Given records:

━━━━

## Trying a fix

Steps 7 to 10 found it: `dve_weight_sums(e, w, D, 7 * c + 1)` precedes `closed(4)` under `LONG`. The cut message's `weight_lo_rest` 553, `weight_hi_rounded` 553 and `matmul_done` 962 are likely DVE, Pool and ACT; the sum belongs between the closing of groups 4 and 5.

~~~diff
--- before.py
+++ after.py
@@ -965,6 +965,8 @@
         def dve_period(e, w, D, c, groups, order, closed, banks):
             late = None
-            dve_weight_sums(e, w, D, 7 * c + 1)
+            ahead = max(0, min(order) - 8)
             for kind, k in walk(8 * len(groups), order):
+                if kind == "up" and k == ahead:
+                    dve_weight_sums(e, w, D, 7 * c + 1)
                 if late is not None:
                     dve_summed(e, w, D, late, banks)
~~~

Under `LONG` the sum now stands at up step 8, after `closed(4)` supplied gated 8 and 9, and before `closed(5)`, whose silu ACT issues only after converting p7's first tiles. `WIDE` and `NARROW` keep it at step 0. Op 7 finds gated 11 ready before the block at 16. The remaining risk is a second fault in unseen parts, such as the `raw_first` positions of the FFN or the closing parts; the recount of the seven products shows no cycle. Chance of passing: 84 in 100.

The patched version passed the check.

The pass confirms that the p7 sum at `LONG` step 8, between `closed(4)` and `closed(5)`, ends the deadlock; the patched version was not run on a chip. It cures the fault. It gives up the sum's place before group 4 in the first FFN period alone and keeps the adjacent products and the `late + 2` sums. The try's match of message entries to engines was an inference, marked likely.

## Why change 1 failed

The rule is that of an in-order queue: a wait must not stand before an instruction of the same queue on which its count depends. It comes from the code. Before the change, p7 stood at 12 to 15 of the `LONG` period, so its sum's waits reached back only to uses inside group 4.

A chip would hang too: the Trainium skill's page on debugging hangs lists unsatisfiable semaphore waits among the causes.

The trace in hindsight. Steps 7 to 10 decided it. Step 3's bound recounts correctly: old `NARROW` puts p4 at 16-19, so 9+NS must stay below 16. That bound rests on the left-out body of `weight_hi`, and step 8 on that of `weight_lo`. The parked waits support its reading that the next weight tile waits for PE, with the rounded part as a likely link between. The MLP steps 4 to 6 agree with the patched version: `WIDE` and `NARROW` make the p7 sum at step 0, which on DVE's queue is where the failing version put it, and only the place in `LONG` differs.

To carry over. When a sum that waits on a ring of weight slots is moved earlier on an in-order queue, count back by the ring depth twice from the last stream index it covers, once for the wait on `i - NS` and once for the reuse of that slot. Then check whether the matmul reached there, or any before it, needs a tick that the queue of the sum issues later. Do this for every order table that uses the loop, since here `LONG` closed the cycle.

━━━━

Task directions: Reproduce the full listing exactly.

Answer:
## Trying a fix

Steps 7 to 10 found it: `dve_weight_sums(e, w, D, 7 * c + 1)` precedes `closed(4)` under `LONG`. The cut message's `weight_lo_rest` 553, `weight_hi_rounded` 553 and `matmul_done` 962 are likely DVE, Pool and ACT; the sum belongs between the closing of groups 4 and 5.

~~~diff
--- before.py
+++ after.py
@@ -965,6 +965,8 @@
         def dve_period(e, w, D, c, groups, order, closed, banks):
             late = None
-            dve_weight_sums(e, w, D, 7 * c + 1)
+            ahead = max(0, min(order) - 8)
             for kind, k in walk(8 * len(groups), order):
+                if kind == "up" and k == ahead:
+                    dve_weight_sums(e, w, D, 7 * c + 1)
                 if late is not None:
                     dve_summed(e, w, D, late, banks)
~~~

Under `LONG` the sum now stands at up step 8, after `closed(4)` supplied gated 8 and 9, and before `closed(5)`, whose silu ACT issues only after converting p7's first tiles. `WIDE` and `NARROW` keep it at step 0. Op 7 finds gated 11 ready before the block at 16. The remaining risk is a second fault in unseen parts, such as the `raw_first` positions of the FFN or the closing parts; the recount of the seven products shows no cycle. Chance of passing: 84 in 100.

The patched version passed the check.

The pass confirms that the p7 sum at `LONG` step 8, between `closed(4)` and `closed(5)`, ends the deadlock; the patched version was not run on a chip. It cures the fault. It gives up the sum's place before group 4 in the first FFN period alone and keeps the adjacent products and the `late + 2` sums. The try's match of message entries to engines was an inference, marked likely.

## Why change 1 failed

The rule is that of an in-order queue: a wait must not stand before an instruction of the same queue on which its count depends. It comes from the code. Before the change, p7 stood at 12 to 15 of the `LONG` period, so its sum's waits reached back only to uses inside group 4.

A chip would hang too: the Trainium skill's page on debugging hangs lists unsatisfiable semaphore waits among the causes.

The trace in hindsight. Steps 7 to 10 decided it. Step 3's bound recounts correctly: old `NARROW` puts p4 at 16-19, so 9+NS must stay below 16. That bound rests on the left-out body of `weight_hi`, and step 8 on that of `weight_lo`. The parked waits support its reading that the next weight tile waits for PE, with the rounded part as a likely link between. The MLP steps 4 to 6 agree with the patched version: `WIDE` and `NARROW` make the p7 sum at step 0, which on DVE's queue is where the failing version put it, and only the place in `LONG` differs.

To carry over. When a sum that waits on a ring of weight slots is moved earlier on an in-order queue, count back by the ring depth twice from the last stream index it covers, once for the wait on `i - NS` and once for the reuse of that slot. Then check whether the matmul reached there, or any before it, needs a tick that the queue of the sum issues later. Do this for every order table that uses the loop, since here `LONG` closed the cycle.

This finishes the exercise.